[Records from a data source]

------------

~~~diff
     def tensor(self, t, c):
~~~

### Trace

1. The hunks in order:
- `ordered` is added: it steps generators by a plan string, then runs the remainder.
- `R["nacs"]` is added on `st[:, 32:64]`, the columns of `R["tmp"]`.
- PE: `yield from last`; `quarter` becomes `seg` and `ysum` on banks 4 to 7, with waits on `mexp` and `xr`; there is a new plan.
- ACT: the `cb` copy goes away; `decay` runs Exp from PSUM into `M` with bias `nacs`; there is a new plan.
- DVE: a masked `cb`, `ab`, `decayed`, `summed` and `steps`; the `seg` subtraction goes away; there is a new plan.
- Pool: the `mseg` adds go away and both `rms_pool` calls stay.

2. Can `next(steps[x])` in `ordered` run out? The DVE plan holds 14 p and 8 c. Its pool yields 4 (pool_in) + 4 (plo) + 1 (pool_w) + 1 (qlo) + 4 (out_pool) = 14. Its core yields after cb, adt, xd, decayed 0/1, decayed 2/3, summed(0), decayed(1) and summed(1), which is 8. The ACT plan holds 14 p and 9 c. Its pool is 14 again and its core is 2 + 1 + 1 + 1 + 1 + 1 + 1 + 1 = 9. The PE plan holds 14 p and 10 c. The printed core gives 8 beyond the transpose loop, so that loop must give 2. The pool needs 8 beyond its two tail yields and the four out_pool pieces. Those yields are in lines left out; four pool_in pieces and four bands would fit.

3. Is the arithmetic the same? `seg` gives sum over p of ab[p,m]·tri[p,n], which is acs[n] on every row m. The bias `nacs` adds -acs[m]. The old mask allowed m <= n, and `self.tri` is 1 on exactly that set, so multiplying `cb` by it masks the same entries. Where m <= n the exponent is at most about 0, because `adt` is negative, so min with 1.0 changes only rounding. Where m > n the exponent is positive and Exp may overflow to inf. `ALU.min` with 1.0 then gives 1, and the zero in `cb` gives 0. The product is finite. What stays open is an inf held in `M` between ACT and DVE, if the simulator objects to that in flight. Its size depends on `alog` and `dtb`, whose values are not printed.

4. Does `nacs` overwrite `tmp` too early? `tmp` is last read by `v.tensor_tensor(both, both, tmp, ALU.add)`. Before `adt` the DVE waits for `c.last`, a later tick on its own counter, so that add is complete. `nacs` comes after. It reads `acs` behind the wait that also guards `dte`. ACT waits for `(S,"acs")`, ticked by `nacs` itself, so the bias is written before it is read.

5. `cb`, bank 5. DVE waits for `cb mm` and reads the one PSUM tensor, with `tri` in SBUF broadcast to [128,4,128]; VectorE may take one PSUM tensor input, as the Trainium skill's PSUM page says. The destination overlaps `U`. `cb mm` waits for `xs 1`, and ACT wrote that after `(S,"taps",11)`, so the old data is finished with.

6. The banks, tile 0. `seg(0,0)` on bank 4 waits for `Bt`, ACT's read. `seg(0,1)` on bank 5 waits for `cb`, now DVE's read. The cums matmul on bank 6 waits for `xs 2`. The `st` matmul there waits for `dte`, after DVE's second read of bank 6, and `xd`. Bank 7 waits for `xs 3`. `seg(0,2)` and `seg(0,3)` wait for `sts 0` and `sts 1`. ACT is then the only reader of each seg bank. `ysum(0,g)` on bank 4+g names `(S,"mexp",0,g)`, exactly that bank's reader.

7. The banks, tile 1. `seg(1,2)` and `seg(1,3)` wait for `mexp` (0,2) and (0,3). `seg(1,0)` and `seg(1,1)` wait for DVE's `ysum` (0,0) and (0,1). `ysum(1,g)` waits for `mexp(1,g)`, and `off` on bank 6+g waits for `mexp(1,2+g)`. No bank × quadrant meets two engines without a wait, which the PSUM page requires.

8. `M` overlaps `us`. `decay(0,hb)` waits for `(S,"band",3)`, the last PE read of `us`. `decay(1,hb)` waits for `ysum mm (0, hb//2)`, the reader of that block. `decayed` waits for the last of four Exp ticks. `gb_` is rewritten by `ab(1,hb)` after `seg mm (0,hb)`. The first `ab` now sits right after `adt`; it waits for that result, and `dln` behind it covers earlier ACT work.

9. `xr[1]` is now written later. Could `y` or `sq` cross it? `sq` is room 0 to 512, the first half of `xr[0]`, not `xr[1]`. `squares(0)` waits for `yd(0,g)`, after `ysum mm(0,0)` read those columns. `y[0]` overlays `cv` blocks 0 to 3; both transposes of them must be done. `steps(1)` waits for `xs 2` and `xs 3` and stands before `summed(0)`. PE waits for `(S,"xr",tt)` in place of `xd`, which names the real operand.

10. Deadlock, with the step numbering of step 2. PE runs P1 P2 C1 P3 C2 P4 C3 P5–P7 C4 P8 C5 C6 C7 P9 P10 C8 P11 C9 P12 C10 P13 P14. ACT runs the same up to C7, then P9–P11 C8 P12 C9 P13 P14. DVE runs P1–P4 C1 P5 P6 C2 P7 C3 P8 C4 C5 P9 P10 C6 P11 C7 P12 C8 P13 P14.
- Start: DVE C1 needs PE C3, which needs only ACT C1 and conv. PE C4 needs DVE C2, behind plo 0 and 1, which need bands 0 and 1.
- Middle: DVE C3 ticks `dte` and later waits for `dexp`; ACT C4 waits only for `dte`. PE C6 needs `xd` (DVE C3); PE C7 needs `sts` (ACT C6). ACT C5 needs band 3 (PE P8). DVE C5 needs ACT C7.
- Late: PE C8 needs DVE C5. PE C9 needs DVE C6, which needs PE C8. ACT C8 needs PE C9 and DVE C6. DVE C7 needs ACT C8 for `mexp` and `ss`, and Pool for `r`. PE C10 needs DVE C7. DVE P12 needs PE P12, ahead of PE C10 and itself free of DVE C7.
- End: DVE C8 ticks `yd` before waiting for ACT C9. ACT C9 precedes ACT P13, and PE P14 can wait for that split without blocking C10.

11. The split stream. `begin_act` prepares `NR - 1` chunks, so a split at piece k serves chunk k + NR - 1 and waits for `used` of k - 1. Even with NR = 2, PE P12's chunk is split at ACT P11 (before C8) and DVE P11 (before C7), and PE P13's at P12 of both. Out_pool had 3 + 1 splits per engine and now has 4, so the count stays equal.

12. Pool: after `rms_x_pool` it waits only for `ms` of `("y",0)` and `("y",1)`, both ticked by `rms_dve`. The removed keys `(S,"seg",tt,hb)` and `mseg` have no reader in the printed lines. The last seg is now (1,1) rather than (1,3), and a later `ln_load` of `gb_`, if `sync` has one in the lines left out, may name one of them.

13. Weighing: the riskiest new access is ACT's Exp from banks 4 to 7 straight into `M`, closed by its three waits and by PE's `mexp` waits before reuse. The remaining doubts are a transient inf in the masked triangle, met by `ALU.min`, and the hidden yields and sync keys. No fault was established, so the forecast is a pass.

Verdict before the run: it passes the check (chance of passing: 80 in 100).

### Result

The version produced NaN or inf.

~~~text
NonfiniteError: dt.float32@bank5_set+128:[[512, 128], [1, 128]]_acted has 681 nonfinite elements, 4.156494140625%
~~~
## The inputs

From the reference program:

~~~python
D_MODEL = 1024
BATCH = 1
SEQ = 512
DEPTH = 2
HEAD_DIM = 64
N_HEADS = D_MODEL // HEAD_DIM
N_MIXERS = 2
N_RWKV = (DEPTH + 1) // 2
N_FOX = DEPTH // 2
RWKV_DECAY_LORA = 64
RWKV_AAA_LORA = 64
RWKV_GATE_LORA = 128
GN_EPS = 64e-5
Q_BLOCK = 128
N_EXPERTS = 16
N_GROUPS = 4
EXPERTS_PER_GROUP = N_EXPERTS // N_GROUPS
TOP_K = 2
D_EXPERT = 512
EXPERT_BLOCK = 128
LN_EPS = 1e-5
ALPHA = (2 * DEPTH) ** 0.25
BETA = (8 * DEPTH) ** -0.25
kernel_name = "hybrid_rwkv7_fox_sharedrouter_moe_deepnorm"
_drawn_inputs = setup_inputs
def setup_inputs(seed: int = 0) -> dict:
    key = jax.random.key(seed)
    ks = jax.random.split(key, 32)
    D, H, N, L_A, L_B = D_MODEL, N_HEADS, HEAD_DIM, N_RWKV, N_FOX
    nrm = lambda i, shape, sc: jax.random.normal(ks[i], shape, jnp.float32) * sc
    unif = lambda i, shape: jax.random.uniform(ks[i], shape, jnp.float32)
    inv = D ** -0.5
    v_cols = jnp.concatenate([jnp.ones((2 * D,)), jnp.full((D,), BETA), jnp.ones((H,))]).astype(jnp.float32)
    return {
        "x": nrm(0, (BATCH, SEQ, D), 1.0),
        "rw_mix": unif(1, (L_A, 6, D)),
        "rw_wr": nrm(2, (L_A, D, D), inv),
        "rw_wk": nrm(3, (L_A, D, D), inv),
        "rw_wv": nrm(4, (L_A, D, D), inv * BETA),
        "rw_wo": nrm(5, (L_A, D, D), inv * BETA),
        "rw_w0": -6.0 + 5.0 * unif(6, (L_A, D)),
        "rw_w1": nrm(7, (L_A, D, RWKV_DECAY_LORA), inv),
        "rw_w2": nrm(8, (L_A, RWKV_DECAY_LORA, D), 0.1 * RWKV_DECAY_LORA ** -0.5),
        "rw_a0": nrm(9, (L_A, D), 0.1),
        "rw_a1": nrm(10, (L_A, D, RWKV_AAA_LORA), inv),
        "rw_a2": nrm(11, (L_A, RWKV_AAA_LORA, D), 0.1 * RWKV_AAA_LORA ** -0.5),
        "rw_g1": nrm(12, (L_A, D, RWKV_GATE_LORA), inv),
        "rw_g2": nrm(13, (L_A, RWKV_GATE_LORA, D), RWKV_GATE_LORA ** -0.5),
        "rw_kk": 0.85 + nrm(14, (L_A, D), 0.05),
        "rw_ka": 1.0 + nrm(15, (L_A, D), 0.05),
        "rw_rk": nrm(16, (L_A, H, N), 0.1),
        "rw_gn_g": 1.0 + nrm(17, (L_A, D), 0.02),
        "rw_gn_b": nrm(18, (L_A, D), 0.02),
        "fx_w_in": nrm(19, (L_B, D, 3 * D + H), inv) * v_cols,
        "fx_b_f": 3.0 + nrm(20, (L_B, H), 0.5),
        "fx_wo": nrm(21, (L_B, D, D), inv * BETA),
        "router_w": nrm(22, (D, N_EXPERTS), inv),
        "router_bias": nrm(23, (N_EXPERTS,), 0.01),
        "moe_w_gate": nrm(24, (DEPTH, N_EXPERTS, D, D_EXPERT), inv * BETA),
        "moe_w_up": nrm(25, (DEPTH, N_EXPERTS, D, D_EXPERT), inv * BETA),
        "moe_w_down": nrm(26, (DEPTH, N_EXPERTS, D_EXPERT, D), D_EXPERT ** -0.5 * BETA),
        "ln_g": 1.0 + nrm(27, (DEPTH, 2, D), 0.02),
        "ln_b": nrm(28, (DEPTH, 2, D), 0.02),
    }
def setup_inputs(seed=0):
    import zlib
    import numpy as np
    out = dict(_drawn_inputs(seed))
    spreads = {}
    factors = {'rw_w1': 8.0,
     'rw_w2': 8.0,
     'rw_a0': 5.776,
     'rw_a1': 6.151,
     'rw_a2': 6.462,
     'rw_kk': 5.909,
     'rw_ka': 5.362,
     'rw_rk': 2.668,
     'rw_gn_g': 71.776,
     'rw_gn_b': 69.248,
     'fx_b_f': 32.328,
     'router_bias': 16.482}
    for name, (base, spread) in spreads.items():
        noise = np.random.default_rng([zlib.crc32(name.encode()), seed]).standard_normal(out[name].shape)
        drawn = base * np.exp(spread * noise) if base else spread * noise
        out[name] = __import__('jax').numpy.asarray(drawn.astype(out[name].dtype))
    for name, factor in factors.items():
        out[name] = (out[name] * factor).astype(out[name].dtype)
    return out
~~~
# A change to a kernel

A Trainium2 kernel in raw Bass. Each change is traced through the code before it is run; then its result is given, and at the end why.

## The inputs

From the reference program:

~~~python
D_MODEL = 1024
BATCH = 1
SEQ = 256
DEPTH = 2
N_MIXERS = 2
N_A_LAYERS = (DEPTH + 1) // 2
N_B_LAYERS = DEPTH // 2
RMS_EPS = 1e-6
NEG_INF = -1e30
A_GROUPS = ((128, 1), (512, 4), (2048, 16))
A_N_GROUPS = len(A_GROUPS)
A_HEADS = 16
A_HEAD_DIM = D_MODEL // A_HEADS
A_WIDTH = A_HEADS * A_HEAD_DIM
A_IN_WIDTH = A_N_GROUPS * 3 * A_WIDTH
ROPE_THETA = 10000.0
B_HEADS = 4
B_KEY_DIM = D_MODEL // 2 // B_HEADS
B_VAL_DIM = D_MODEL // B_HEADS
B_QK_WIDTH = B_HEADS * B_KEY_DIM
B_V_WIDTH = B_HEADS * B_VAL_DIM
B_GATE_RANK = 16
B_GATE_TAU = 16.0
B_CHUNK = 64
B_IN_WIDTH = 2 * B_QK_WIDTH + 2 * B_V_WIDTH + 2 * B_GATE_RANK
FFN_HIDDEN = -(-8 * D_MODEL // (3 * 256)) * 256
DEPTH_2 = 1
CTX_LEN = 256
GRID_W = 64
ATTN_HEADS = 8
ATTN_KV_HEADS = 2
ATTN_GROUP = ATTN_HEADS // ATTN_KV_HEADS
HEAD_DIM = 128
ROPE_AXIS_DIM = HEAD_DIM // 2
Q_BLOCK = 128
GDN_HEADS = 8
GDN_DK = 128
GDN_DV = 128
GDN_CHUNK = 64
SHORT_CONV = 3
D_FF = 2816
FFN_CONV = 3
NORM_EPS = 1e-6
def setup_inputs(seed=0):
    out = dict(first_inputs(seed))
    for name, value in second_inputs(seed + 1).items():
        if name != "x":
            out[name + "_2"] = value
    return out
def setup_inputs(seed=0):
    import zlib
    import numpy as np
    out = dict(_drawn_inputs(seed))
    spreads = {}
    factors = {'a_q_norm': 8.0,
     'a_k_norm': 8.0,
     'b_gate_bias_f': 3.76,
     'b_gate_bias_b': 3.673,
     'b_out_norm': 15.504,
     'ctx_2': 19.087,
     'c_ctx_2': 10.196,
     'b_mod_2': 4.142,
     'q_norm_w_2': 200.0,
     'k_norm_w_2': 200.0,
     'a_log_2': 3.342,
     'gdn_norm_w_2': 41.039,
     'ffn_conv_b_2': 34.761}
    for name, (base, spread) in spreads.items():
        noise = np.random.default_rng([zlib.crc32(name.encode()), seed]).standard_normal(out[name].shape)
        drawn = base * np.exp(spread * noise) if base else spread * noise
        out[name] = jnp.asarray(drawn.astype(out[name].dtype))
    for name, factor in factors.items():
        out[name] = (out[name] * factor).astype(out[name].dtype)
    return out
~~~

------------

Task brief: Which lines of the data above contain the string "without"? Copy each of them.

Answer to the problem:
7. The banks, tile 1. `seg(1,2)` and `seg(1,3)` wait for `mexp` (0,2) and (0,3). `seg(1,0)` and `seg(1,1)` wait for DVE's `ysum` (0,0) and (0,1). `ysum(1,g)` waits for `mexp(1,g)`, and `off` on bank 6+g waits for `mexp(1,2+g)`. No bank × quadrant meets two engines without a wait, which the PSUM page requires.
- End: DVE C8 ticks `yd` before waiting for ACT C9. ACT C9 precedes ACT P13, and PE P14 can wait for that split without blocking C10.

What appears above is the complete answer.